_Given information_

****

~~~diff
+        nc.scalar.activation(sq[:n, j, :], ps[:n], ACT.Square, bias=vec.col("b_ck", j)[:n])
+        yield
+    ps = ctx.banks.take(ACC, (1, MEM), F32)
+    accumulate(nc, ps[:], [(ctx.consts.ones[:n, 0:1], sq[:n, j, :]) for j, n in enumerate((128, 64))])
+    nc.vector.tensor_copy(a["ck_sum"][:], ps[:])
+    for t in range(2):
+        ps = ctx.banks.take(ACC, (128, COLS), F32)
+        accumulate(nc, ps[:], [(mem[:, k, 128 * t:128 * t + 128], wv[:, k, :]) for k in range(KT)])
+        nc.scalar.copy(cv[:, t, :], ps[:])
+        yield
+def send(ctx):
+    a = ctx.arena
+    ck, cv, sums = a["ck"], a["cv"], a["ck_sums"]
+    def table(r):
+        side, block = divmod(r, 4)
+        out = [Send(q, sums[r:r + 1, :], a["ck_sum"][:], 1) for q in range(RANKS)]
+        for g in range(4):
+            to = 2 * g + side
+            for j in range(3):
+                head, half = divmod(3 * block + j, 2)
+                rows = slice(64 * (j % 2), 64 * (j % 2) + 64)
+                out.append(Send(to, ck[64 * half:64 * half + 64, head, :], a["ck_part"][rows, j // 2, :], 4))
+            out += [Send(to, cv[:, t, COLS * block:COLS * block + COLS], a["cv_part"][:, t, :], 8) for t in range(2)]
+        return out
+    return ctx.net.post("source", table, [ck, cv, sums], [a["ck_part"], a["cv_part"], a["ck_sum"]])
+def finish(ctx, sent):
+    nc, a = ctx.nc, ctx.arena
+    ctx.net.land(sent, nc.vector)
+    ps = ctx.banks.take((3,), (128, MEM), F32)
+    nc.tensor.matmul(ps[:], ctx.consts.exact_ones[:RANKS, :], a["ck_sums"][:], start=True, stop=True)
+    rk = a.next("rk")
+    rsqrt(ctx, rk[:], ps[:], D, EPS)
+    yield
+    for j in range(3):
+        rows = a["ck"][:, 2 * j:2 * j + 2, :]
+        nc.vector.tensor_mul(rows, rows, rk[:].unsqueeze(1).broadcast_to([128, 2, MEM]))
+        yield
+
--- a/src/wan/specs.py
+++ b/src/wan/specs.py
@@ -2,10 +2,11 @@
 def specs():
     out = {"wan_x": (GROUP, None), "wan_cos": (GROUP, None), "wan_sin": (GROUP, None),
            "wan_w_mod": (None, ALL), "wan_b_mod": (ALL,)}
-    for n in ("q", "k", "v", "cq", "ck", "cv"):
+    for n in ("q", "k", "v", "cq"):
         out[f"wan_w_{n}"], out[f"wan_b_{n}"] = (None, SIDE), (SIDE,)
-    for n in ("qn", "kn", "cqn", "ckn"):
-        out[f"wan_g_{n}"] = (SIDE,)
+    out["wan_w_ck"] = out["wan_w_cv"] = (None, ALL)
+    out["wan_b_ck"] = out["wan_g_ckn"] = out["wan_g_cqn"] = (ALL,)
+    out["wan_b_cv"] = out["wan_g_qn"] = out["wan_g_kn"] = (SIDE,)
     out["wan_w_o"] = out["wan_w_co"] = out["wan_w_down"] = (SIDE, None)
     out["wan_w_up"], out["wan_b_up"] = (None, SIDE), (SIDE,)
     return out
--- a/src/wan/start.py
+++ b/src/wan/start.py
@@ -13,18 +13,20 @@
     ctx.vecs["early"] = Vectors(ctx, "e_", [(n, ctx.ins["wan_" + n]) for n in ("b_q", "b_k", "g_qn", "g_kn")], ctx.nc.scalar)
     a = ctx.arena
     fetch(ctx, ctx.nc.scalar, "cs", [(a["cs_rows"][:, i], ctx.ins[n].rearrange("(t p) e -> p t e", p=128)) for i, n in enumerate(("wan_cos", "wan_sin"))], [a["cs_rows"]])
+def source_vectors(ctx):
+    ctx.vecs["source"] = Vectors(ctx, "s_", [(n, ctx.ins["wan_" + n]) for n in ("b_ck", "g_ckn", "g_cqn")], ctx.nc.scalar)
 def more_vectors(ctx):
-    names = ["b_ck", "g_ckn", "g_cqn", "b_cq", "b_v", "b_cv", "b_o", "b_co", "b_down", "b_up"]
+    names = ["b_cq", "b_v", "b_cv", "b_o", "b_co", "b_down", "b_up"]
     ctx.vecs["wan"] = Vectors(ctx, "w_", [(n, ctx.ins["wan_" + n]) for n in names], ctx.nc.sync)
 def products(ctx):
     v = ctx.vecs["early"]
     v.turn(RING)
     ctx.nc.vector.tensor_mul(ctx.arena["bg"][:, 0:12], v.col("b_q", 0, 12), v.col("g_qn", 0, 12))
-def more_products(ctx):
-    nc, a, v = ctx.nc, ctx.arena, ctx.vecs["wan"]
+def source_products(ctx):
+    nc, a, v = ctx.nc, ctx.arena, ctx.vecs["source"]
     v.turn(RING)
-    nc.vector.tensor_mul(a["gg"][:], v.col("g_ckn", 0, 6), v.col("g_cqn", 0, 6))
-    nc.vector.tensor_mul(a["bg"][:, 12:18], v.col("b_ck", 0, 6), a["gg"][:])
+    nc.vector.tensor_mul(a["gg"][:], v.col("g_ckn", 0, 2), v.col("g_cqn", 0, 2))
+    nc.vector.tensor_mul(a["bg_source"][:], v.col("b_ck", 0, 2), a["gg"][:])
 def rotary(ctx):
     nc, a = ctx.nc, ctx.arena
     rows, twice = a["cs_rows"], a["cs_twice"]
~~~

****

_How to complete this task_
Reproduce exactly the lines from the beginning of the entries above up to and including the line that contains "64 * (j % 2) + 64)".

_Solution to this exercise_
~~~diff
+        nc.scalar.activation(sq[:n, j, :], ps[:n], ACT.Square, bias=vec.col("b_ck", j)[:n])
+        yield
+    ps = ctx.banks.take(ACC, (1, MEM), F32)
+    accumulate(nc, ps[:], [(ctx.consts.ones[:n, 0:1], sq[:n, j, :]) for j, n in enumerate((128, 64))])
+    nc.vector.tensor_copy(a["ck_sum"][:], ps[:])
+    for t in range(2):
+        ps = ctx.banks.take(ACC, (128, COLS), F32)
+        accumulate(nc, ps[:], [(mem[:, k, 128 * t:128 * t + 128], wv[:, k, :]) for k in range(KT)])
+        nc.scalar.copy(cv[:, t, :], ps[:])
+        yield
+def send(ctx):
+    a = ctx.arena
+    ck, cv, sums = a["ck"], a["cv"], a["ck_sums"]
+    def table(r):
+        side, block = divmod(r, 4)
+        out = [Send(q, sums[r:r + 1, :], a["ck_sum"][:], 1) for q in range(RANKS)]
+        for g in range(4):
+            to = 2 * g + side
+            for j in range(3):
+                head, half = divmod(3 * block + j, 2)
+                rows = slice(64 * (j % 2), 64 * (j % 2) + 64)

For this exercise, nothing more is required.